** DATASET CONTENT **

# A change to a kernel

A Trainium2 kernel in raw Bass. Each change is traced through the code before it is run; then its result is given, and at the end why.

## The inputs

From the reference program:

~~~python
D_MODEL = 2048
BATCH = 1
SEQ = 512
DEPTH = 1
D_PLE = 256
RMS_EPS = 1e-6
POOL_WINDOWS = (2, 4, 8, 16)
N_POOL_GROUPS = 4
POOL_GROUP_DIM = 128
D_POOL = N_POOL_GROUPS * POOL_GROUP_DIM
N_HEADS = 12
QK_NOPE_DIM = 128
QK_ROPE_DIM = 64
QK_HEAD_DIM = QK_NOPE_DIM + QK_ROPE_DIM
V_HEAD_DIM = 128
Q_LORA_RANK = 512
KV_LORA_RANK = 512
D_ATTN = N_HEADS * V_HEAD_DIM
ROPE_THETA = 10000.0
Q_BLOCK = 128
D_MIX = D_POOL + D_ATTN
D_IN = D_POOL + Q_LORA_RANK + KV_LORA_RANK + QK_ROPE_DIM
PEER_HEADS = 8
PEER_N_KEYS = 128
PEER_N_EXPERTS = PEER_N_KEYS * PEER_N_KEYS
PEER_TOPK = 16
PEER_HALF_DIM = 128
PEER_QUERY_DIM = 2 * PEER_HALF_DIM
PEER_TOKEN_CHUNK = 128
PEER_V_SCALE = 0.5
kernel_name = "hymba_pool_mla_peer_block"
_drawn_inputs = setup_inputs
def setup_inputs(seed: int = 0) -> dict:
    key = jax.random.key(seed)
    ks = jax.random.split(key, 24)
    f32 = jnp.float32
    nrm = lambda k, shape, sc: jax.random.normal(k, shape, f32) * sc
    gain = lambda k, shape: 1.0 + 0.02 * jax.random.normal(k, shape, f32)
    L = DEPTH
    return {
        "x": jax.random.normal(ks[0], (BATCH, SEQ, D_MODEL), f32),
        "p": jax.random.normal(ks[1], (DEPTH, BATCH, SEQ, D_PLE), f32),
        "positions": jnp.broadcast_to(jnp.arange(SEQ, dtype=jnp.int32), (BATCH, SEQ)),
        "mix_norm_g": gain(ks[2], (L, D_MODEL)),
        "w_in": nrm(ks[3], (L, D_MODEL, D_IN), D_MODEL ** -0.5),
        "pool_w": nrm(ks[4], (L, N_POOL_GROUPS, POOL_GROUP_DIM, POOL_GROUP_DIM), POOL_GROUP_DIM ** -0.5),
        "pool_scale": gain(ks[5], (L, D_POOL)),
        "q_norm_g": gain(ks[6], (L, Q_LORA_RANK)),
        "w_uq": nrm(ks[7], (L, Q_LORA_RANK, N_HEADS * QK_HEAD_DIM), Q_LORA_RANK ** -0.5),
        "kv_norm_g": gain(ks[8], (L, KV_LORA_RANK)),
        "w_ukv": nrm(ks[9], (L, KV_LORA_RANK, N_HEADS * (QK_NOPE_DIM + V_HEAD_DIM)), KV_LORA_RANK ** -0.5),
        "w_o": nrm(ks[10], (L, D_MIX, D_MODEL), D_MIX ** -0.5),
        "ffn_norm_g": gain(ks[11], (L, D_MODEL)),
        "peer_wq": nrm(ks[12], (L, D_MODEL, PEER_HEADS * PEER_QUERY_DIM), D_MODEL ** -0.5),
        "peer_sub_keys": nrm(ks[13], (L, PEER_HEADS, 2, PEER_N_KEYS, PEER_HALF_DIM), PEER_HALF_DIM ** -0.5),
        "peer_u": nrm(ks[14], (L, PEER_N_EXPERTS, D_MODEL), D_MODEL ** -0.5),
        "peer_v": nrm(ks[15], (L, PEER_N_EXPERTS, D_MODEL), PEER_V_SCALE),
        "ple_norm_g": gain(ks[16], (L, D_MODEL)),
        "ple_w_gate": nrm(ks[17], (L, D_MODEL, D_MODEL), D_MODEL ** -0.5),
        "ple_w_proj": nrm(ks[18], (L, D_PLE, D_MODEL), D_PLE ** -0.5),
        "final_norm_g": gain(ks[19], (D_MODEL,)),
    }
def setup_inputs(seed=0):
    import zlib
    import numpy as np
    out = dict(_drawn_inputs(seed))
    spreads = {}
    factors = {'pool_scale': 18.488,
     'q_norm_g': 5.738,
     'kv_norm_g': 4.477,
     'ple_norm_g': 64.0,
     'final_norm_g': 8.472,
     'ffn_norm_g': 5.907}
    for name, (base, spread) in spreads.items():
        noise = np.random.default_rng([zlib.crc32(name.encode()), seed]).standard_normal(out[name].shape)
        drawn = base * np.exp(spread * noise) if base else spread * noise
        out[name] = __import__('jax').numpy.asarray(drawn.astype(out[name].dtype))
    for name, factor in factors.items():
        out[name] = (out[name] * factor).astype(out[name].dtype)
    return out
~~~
---
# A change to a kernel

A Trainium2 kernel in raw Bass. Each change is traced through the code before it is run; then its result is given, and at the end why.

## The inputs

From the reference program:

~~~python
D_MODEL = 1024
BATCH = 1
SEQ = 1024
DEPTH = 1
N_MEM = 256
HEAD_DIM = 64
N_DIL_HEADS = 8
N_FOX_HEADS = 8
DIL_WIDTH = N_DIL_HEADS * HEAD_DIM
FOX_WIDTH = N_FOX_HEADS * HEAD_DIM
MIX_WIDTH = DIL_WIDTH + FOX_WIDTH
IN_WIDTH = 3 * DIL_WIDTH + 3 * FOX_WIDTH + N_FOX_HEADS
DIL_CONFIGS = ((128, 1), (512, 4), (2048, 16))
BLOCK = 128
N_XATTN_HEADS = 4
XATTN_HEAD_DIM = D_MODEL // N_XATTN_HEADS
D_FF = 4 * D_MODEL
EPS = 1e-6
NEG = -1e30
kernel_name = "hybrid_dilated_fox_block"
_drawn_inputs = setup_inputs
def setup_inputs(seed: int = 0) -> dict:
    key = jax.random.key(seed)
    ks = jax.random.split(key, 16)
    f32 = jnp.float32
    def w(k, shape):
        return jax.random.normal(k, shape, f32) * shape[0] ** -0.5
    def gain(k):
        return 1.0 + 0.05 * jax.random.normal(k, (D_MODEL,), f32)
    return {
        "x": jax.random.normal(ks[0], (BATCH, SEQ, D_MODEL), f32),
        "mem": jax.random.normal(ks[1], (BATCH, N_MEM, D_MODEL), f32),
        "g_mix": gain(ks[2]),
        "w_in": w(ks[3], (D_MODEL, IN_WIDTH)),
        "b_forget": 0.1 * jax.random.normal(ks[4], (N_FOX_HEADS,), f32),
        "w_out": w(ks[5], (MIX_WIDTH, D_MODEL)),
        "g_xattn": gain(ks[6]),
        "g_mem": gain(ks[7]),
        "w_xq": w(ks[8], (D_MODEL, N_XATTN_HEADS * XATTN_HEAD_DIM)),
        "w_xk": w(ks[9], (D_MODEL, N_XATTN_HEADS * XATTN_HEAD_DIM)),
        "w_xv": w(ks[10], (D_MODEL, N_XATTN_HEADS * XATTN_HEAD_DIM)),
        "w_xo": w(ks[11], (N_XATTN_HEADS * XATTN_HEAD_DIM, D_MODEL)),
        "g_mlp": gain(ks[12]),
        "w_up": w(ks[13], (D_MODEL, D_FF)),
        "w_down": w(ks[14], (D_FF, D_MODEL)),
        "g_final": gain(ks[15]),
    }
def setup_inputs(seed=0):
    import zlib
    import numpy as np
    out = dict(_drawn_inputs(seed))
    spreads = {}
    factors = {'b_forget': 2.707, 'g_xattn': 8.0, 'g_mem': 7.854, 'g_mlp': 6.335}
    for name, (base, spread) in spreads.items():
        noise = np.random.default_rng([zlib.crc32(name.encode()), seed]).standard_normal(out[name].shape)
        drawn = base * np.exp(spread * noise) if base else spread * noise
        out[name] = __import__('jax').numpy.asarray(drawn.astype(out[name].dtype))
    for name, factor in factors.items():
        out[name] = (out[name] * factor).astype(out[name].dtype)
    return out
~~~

** GOAL OF THE EXERCISE **
Within the listing above, extract exactly the lines from the line with "D_ATTN = N_HEADS * V_HEAD_DIM" to the line with "PEER_TOKEN_CHUNK = 128", the two named lines included, and no others.

** YOUR SOLUTION **
D_ATTN = N_HEADS * V_HEAD_DIM
ROPE_THETA = 10000.0
Q_BLOCK = 128
D_MIX = D_POOL + D_ATTN
D_IN = D_POOL + Q_LORA_RANK + KV_LORA_RANK + QK_ROPE_DIM
PEER_HEADS = 8
PEER_N_KEYS = 128
PEER_N_EXPERTS = PEER_N_KEYS * PEER_N_KEYS
PEER_TOPK = 16
PEER_HALF_DIM = 128
PEER_QUERY_DIM = 2 * PEER_HALF_DIM
PEER_TOKEN_CHUNK = 128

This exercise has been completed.